● Provided entries
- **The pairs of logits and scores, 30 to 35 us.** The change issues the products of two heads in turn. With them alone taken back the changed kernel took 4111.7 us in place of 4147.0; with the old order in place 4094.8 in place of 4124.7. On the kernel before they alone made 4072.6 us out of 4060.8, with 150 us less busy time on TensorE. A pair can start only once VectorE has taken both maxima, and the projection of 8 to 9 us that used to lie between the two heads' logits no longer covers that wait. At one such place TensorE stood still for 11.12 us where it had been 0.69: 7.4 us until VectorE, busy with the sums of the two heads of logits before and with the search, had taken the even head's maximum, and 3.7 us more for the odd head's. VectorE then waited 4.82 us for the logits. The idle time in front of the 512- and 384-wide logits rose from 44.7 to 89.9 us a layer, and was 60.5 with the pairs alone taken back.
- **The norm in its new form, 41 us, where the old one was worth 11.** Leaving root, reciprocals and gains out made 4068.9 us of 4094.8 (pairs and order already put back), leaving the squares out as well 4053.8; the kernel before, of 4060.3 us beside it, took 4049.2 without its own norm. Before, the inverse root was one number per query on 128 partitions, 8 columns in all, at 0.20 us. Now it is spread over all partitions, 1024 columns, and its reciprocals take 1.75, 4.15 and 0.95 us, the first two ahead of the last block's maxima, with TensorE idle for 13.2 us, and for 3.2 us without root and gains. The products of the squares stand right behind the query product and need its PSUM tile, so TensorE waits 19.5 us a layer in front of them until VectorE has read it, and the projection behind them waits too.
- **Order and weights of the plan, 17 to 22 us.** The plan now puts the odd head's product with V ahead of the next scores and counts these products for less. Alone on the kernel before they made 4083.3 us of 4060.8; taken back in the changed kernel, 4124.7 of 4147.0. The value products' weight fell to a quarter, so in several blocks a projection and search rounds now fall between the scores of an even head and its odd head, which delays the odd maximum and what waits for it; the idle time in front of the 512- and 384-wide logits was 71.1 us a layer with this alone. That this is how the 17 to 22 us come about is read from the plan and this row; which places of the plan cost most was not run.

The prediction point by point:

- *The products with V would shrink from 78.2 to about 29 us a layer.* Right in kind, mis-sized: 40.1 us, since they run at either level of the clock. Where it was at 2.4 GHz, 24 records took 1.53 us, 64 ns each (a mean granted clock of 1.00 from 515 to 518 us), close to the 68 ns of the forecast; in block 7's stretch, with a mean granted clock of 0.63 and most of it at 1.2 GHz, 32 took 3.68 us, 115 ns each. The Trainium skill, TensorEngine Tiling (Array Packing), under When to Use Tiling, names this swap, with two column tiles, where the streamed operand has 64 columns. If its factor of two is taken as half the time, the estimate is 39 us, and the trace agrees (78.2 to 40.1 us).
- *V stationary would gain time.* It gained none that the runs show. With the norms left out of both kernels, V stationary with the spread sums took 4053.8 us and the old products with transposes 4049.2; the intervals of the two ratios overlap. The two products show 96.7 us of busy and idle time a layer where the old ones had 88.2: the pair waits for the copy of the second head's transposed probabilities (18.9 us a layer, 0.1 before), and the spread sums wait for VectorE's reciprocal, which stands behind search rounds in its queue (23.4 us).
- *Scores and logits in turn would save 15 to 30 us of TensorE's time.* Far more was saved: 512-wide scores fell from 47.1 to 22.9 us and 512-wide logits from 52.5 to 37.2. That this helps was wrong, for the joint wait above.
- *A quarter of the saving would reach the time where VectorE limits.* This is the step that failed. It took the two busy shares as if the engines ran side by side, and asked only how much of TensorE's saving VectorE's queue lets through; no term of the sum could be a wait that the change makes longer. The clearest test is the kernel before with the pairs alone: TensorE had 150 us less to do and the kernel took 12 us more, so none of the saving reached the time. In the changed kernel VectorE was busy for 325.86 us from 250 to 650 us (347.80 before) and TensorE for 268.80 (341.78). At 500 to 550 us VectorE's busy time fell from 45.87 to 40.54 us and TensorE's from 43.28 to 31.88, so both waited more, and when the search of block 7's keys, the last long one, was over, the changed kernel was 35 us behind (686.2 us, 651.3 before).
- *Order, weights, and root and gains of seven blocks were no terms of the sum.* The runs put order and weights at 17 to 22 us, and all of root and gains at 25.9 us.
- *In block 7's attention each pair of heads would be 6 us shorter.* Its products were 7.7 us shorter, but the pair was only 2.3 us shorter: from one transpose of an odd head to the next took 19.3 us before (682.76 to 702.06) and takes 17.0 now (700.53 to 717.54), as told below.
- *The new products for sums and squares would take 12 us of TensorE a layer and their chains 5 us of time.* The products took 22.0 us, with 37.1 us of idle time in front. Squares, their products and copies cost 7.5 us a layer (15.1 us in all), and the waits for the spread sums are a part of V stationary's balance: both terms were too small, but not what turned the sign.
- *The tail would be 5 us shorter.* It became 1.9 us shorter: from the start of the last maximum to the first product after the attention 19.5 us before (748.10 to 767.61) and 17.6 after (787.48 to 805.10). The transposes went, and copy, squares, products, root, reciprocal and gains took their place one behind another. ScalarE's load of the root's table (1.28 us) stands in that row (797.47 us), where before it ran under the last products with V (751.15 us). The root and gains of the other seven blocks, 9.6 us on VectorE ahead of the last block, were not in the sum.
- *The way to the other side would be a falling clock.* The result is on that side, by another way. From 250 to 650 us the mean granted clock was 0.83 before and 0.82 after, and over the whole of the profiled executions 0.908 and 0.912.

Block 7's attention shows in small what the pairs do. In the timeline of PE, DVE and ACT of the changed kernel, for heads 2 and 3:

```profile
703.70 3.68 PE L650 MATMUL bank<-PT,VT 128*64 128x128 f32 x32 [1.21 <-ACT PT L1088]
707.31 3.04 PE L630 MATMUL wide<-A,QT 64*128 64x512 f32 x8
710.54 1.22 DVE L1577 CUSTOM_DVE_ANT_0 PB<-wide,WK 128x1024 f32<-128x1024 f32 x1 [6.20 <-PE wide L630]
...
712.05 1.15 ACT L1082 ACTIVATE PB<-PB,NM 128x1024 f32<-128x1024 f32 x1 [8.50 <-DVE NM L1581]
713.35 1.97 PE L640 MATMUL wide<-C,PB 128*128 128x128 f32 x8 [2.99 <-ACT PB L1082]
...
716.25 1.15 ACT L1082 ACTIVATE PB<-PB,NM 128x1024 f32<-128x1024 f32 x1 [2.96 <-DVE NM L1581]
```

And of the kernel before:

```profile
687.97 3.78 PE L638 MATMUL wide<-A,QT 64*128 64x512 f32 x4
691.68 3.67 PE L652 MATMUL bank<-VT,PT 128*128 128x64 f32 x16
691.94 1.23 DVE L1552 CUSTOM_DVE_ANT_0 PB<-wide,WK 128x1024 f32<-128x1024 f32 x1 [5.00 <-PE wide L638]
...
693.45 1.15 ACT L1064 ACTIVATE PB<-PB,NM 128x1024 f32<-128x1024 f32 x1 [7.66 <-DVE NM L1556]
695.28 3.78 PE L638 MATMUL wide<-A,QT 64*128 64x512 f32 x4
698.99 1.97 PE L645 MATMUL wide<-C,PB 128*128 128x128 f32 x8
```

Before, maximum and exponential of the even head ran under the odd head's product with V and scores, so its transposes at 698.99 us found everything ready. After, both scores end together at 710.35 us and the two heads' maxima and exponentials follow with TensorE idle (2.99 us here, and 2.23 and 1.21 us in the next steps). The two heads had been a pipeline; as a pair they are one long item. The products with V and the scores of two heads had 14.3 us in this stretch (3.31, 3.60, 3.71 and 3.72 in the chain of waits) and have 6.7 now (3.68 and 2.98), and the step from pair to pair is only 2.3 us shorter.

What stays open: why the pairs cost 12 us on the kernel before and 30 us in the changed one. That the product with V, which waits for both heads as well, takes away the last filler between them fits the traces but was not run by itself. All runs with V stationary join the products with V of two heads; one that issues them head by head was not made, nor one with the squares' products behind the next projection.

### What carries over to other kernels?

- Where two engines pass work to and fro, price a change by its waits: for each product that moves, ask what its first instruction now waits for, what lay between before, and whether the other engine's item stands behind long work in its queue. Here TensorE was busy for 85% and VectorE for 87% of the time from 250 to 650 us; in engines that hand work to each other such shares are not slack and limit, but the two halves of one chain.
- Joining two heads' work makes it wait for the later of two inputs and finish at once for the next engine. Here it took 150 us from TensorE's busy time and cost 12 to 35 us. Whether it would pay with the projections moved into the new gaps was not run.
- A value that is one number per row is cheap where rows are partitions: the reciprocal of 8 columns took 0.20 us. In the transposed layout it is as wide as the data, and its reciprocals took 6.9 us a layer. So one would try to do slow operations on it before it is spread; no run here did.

● What you are asked to do
Copy, from the data above, every line where the word "bank" appears.

● Exercise answer
703.70 3.68 PE L650 MATMUL bank<-PT,VT 128*64 128x128 f32 x32 [1.21 <-ACT PT L1088]
691.68 3.67 PE L652 MATMUL bank<-VT,PT 128*128 128x64 f32 x16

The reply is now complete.